In the records below, find each line that holds "emitted" and return it.

━━━ Task data

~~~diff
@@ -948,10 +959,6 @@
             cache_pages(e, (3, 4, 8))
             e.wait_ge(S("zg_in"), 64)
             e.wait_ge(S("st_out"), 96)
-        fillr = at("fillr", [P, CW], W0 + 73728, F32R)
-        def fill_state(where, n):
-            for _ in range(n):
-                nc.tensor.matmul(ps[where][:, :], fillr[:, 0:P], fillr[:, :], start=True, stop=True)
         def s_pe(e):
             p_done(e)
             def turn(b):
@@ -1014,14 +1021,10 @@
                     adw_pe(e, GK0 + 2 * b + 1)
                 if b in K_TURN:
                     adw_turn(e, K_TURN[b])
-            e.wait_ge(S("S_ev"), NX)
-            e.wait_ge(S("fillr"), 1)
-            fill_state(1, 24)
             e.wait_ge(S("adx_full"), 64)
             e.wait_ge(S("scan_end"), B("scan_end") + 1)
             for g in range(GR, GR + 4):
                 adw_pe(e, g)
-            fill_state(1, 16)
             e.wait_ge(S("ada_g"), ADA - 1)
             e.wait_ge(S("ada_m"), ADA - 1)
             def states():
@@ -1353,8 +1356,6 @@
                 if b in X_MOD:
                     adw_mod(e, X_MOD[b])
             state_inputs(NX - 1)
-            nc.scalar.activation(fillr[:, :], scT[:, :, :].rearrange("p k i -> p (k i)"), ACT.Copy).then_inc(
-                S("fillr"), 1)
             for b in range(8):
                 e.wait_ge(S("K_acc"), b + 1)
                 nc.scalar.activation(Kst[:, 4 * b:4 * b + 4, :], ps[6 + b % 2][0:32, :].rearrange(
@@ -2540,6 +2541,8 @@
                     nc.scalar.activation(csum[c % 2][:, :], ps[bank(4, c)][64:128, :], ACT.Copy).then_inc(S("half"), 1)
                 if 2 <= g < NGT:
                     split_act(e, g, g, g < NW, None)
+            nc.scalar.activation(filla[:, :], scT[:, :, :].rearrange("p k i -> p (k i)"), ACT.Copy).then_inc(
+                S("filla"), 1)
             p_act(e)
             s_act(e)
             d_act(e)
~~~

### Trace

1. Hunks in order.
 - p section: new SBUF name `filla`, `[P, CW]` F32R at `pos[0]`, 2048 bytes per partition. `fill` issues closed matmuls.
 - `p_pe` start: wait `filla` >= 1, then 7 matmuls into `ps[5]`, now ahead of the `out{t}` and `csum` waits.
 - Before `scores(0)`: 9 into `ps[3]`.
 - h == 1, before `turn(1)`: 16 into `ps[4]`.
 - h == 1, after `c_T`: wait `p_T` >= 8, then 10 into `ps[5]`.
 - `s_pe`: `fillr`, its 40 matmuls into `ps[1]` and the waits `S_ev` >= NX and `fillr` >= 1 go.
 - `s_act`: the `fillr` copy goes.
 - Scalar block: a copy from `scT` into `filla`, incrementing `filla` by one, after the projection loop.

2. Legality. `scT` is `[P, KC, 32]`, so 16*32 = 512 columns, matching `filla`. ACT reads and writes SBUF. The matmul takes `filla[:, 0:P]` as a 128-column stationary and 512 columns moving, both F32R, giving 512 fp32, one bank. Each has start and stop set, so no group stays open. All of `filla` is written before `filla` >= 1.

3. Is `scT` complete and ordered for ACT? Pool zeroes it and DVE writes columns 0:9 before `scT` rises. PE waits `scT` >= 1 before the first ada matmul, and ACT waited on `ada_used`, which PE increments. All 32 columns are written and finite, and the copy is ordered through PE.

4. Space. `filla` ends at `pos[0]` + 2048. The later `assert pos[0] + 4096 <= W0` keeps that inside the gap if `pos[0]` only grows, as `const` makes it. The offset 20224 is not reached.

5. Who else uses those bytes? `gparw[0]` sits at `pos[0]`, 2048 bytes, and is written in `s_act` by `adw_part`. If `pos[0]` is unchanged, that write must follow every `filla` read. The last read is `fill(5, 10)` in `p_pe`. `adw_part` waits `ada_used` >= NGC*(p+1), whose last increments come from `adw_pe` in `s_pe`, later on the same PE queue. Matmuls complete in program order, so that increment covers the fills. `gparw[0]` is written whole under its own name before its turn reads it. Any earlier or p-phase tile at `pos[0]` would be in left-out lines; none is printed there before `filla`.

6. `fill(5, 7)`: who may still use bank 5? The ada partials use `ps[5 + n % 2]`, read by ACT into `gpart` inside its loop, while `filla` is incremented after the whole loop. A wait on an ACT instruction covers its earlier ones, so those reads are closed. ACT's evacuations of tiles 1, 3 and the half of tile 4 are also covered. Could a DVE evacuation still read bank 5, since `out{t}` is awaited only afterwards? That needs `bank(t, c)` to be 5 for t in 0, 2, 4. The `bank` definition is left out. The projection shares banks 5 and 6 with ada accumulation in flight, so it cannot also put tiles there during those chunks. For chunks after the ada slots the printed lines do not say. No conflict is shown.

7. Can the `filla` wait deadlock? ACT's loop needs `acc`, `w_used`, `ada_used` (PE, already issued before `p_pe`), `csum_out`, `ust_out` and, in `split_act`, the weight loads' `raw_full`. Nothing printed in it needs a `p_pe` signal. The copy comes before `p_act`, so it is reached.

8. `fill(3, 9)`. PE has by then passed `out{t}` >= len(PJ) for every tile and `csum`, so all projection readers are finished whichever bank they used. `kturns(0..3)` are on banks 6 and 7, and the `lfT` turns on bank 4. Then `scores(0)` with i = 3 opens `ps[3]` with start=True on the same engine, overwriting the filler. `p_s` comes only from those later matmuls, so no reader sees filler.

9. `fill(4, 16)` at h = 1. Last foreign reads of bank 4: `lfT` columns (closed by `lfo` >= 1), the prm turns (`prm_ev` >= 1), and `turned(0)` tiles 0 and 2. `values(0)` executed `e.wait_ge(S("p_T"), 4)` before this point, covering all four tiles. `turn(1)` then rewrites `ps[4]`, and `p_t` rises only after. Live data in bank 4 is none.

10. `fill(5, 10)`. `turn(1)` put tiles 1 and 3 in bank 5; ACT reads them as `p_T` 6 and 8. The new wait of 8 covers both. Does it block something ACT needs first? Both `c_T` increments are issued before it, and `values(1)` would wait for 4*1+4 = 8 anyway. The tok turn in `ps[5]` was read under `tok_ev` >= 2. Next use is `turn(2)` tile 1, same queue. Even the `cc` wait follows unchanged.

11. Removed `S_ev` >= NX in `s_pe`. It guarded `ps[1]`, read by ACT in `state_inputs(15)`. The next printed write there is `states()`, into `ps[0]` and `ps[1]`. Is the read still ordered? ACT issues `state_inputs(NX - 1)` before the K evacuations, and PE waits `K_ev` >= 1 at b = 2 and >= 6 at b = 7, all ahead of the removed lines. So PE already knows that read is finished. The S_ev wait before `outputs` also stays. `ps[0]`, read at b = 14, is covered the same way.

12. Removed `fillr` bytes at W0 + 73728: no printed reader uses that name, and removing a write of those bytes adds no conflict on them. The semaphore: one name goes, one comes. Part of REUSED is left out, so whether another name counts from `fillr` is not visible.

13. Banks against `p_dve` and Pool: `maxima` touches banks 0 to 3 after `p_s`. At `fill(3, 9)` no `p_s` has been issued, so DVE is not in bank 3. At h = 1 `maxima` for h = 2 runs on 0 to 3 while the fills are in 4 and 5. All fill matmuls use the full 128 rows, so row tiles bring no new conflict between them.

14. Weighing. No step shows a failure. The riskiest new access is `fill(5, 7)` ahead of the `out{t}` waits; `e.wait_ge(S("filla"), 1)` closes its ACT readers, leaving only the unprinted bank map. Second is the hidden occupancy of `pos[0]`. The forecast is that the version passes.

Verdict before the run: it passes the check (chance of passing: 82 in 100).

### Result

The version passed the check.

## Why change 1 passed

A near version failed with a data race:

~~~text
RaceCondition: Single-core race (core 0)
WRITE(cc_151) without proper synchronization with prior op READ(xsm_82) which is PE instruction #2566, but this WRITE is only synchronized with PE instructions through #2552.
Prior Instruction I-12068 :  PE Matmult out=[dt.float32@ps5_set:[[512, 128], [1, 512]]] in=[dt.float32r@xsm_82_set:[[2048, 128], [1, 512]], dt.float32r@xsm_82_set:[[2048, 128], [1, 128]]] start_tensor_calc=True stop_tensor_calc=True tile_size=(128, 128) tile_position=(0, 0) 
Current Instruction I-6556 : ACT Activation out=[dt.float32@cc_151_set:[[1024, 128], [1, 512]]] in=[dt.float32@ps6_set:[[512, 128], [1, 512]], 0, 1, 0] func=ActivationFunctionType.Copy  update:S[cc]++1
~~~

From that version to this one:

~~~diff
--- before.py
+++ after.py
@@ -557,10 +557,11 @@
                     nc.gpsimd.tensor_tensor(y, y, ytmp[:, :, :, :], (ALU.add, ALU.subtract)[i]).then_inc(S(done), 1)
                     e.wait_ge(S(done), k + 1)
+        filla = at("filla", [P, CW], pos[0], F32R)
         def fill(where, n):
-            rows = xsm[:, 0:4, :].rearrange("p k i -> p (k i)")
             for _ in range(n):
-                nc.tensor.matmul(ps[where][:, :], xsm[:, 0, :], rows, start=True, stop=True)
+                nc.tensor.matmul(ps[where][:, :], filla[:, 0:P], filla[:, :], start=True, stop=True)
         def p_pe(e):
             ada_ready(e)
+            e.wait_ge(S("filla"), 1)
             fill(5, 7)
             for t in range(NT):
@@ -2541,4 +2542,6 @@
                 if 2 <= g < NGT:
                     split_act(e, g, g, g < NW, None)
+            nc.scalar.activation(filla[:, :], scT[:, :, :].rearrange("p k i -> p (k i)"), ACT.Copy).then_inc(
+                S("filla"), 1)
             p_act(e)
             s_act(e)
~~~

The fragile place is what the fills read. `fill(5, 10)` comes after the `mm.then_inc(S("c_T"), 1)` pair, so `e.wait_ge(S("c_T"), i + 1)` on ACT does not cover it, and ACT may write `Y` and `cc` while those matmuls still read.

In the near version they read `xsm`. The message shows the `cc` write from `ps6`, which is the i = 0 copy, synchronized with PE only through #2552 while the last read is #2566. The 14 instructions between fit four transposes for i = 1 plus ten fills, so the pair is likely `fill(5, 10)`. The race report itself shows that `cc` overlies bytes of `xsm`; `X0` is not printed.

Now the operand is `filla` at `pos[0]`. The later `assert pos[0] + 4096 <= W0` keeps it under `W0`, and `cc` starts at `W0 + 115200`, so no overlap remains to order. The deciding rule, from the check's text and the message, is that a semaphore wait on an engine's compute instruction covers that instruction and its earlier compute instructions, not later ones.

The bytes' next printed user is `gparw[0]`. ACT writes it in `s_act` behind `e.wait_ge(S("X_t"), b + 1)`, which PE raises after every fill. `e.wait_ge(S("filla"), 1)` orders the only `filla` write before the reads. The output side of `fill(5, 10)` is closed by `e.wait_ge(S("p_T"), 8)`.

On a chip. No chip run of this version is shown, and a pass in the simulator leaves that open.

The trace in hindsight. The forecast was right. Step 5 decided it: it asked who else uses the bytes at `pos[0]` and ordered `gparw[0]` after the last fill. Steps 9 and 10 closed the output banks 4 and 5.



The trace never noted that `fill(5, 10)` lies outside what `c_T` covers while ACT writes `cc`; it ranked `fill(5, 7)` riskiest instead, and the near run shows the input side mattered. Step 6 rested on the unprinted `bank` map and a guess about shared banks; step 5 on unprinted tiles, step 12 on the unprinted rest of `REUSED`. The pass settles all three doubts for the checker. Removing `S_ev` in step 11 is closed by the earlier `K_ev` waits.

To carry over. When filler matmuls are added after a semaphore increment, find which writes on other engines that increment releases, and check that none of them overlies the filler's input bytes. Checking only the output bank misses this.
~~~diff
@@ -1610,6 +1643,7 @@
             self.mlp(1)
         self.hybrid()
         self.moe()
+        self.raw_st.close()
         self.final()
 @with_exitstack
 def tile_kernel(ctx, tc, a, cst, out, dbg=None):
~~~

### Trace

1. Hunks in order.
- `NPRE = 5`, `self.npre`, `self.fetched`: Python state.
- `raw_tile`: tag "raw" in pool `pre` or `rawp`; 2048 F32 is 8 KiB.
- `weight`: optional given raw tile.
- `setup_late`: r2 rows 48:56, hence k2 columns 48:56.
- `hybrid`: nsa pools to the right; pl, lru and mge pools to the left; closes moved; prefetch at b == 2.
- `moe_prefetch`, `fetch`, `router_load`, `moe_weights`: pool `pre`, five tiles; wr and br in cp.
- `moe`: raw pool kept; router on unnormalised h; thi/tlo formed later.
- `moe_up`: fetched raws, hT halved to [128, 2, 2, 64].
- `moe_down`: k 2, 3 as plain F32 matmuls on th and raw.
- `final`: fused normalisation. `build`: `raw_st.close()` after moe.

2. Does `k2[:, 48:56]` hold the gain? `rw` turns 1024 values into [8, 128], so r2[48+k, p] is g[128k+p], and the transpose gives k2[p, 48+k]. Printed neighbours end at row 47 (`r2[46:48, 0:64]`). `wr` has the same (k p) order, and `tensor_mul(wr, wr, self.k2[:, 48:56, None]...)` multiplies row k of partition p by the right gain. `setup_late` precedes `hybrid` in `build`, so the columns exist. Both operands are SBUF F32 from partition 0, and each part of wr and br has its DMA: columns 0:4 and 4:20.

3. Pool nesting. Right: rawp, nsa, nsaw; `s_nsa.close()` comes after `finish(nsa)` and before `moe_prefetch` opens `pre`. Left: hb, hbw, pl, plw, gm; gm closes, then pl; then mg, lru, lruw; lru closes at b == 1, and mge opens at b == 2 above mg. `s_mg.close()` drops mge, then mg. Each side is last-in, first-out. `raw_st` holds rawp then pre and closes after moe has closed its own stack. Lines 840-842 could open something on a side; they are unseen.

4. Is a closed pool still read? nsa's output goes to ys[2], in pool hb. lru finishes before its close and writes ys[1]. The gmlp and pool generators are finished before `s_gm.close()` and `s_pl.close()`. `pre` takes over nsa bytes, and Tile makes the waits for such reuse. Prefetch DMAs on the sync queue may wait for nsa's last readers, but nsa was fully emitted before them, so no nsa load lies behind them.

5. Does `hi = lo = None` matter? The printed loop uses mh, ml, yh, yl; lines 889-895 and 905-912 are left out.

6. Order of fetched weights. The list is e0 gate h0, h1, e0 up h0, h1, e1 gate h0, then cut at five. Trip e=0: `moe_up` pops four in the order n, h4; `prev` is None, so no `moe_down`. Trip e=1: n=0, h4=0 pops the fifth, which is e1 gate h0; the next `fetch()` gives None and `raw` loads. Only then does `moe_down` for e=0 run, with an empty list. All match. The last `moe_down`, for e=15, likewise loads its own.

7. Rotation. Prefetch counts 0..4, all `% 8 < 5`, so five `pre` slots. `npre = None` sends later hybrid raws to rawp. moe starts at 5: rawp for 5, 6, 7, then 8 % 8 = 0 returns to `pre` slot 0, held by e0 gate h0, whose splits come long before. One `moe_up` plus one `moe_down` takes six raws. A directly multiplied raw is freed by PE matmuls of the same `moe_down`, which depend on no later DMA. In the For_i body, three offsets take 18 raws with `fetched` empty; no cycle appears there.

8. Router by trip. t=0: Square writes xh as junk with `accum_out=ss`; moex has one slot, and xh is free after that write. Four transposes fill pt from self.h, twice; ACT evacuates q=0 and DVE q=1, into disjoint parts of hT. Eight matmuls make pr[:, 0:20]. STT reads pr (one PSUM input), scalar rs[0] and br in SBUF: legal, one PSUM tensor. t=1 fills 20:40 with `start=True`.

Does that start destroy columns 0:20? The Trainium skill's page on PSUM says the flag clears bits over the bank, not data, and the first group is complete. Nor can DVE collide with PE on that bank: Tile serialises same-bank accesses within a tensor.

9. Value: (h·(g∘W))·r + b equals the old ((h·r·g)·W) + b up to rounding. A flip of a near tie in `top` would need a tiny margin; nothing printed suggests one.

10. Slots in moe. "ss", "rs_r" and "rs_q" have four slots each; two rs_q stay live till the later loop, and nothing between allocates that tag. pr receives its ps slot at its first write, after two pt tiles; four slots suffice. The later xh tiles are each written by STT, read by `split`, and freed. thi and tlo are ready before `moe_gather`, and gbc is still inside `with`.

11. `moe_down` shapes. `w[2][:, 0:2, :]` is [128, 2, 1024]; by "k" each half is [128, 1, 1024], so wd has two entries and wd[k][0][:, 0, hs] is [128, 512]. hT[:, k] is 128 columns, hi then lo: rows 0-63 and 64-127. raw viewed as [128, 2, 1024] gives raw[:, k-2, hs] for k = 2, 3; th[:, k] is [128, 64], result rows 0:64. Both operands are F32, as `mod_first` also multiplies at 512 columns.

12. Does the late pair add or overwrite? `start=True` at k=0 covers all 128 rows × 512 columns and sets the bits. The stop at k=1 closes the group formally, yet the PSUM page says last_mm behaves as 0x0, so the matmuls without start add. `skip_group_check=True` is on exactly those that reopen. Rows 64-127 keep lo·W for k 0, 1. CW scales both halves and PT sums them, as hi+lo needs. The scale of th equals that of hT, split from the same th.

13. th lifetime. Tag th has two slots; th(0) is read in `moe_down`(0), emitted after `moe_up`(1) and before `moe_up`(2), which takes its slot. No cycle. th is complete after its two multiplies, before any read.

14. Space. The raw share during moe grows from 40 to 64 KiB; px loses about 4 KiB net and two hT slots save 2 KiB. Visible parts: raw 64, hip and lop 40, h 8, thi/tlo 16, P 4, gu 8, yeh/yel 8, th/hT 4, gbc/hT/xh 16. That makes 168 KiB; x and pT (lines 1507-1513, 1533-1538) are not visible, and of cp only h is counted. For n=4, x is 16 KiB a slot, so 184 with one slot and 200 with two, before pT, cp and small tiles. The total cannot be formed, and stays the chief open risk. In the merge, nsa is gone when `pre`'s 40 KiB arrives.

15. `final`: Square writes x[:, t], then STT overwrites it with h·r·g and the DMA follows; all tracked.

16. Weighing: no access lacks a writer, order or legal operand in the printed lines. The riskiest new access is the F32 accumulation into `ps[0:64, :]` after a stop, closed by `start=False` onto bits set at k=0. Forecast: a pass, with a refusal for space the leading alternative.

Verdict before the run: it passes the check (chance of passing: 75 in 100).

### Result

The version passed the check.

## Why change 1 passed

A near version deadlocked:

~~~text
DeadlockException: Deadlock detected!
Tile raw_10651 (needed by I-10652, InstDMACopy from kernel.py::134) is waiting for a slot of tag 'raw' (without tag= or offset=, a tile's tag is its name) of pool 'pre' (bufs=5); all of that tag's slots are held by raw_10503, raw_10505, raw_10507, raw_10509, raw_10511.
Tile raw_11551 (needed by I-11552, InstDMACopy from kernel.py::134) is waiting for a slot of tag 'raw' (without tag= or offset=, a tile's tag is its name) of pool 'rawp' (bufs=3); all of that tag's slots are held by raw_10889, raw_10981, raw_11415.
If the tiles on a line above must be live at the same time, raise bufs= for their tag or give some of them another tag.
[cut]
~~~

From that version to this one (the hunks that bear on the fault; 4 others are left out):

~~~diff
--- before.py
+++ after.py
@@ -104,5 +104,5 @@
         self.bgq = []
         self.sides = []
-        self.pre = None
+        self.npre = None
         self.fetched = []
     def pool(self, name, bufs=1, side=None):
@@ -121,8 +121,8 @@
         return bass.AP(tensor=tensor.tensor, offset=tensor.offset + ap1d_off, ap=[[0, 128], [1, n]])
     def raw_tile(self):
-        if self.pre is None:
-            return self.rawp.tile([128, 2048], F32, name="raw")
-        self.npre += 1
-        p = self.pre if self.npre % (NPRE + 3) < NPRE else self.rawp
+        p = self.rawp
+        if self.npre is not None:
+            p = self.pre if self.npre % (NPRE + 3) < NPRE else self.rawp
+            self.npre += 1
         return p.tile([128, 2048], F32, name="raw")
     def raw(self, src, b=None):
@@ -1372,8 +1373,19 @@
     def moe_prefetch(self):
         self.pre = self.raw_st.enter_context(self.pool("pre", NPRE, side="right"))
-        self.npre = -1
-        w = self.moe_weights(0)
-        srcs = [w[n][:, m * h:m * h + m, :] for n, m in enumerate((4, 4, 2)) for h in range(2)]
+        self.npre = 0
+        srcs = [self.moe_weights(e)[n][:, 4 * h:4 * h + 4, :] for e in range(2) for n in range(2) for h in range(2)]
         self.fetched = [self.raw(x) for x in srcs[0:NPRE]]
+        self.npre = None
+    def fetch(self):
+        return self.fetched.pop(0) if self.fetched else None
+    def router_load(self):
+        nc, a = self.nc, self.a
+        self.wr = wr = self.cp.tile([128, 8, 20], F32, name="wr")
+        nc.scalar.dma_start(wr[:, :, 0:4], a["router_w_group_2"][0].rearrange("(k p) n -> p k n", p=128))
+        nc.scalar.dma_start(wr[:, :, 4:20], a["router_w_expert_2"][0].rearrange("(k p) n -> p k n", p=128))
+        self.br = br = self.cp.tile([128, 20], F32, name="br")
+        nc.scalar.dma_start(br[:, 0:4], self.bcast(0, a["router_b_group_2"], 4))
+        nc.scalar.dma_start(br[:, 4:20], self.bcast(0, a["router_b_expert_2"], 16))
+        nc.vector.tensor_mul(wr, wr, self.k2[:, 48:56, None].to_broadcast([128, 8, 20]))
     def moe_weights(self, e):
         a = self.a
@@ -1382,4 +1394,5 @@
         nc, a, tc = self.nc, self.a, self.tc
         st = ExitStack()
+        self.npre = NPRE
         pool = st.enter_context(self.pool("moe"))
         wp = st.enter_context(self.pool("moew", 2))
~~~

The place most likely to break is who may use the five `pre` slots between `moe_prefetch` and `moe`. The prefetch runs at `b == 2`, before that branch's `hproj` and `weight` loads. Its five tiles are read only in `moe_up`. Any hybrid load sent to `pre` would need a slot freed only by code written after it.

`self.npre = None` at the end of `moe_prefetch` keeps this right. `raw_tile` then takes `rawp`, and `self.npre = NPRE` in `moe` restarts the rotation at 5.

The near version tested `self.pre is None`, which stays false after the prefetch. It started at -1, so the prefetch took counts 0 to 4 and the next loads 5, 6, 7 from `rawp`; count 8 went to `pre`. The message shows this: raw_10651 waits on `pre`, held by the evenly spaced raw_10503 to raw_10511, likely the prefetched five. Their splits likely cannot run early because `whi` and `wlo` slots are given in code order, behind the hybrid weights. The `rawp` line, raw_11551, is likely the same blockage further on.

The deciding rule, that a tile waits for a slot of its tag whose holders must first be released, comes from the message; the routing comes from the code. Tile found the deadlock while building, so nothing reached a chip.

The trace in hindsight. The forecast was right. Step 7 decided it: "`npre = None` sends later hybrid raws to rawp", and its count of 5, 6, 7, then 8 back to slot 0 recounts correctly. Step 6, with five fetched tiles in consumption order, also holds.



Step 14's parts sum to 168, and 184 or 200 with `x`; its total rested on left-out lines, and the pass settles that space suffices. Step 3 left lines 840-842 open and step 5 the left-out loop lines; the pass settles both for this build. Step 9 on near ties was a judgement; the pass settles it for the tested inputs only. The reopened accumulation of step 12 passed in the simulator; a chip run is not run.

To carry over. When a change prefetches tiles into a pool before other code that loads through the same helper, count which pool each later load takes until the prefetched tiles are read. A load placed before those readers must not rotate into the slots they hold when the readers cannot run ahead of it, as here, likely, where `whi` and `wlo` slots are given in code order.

━━━━━━

§ **Output for this task**:
4. Is a closed pool still read? nsa's output goes to ys[2], in pool hb. lru finishes before its close and writes ys[1]. The gmlp and pool generators are finished before `s_gm.close()` and `s_pl.close()`. `pre` takes over nsa bytes, and Tile makes the waits for such reuse. Prefetch DMAs on the sync queue may wait for nsa's last readers, but nsa was fully emitted before them, so no nsa load lies behind them.
13. th lifetime. Tag th has two slots; th(0) is read in `moe_down`(0), emitted after `moe_up`(1) and before `moe_up`(2), which takes its slot. No cycle. th is complete after its two multiplies, before any read.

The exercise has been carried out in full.